Start of Records for the task
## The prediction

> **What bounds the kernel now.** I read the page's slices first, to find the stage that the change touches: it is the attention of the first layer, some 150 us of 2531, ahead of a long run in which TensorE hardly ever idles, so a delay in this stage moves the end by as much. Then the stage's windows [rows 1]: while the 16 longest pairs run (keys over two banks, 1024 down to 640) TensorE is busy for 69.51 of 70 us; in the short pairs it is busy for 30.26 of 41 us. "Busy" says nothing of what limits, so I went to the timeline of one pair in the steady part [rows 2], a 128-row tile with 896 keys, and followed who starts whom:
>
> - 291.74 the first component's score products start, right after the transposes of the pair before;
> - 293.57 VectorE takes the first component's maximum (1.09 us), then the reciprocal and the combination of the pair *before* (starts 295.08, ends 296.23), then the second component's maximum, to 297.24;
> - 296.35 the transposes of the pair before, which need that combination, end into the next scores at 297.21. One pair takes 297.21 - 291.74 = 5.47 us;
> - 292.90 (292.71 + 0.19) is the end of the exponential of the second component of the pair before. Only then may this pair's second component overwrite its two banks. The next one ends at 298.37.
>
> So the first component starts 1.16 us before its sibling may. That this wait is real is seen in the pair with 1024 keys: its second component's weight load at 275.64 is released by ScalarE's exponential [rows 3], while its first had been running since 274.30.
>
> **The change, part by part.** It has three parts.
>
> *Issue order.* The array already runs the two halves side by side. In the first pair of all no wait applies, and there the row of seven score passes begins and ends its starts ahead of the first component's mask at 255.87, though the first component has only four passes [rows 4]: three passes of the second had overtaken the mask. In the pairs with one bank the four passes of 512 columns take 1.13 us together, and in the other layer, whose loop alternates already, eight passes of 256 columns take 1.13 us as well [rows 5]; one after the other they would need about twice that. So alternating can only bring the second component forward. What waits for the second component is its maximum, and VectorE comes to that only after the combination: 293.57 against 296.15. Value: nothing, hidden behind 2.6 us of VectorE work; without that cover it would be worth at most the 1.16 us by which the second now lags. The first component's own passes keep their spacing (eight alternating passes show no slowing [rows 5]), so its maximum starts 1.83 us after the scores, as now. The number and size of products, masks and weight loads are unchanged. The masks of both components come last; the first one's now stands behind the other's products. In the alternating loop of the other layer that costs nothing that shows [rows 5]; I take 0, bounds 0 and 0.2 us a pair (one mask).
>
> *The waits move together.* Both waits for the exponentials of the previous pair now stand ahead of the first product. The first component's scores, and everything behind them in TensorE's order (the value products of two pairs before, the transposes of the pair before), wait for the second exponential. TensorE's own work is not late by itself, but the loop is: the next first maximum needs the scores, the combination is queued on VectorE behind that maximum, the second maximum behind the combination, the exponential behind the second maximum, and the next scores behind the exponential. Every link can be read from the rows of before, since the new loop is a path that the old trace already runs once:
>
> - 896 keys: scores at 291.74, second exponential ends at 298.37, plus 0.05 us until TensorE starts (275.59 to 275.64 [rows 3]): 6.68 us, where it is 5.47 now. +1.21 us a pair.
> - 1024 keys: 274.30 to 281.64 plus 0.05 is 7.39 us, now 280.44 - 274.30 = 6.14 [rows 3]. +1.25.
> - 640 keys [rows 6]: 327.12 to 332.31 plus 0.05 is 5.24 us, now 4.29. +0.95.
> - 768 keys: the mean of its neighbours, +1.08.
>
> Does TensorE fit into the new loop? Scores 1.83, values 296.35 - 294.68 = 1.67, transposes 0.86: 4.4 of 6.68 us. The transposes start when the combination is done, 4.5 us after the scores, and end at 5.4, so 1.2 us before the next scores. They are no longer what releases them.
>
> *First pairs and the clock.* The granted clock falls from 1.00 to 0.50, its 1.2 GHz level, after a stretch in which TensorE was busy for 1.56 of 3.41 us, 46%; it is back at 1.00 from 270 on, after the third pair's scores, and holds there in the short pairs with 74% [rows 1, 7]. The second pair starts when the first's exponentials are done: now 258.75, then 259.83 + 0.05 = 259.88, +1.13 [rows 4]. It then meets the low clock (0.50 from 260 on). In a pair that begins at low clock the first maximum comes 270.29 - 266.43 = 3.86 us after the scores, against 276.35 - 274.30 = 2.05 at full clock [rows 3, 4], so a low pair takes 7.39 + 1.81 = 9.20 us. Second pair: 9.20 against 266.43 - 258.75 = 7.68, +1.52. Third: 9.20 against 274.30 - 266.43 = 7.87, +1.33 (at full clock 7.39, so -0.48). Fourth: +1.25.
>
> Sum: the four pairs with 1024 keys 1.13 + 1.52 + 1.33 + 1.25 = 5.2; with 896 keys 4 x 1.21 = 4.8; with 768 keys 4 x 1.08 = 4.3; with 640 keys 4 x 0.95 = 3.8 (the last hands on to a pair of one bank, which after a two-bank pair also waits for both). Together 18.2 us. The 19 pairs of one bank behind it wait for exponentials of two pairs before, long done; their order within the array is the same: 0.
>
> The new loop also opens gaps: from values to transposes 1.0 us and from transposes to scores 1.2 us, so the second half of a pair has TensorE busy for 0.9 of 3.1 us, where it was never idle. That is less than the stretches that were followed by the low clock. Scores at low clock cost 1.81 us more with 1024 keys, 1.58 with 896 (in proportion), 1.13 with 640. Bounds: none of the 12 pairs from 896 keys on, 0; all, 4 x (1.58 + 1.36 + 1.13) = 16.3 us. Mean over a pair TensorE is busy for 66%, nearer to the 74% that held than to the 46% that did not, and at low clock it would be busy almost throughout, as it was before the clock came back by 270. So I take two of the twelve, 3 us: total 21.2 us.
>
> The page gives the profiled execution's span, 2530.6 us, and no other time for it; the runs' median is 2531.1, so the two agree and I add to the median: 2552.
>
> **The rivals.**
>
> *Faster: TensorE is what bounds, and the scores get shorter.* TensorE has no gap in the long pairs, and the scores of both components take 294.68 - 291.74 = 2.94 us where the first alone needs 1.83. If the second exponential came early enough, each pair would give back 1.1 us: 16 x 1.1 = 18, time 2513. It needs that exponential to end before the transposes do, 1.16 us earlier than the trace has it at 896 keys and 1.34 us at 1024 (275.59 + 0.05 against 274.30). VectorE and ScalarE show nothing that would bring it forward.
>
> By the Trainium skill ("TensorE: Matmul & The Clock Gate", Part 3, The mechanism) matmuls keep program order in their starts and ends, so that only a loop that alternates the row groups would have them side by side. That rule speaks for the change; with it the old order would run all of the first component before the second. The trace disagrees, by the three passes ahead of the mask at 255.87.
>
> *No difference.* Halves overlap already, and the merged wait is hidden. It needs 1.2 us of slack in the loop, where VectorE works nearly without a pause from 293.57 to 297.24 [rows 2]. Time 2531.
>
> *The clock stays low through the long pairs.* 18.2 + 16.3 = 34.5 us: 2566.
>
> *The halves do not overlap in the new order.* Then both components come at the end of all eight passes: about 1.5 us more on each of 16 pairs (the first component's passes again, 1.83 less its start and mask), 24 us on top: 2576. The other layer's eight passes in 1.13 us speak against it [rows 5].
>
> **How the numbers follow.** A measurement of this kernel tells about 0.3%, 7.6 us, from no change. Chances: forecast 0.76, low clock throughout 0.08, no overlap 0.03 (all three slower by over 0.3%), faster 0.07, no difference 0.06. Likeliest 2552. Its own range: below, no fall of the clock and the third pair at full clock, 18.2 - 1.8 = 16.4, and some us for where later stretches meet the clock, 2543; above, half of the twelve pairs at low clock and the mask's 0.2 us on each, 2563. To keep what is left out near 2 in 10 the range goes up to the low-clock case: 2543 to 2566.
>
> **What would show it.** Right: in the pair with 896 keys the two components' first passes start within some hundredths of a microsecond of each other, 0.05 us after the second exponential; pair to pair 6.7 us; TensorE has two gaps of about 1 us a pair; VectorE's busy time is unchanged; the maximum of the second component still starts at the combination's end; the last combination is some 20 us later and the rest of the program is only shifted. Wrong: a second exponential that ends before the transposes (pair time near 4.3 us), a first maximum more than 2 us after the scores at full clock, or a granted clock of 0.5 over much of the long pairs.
End of Records for the task
• What is needed: If a line above includes the string "into", pick it out.

• Expected answer:
> - 296.35 the transposes of the pair before, which need that combination, end into the next scores at 297.21. One pair takes 297.21 - 291.74 = 5.47 us;
> Does TensorE fit into the new loop? Scores 1.83, values 296.35 - 294.68 = 1.67, transposes 0.86: 4.4 of 6.68 us. The transposes start when the combination is done, 4.5 us after the scores, and end at 5.4, so 1.2 us before the next scores. They are no longer what releases them.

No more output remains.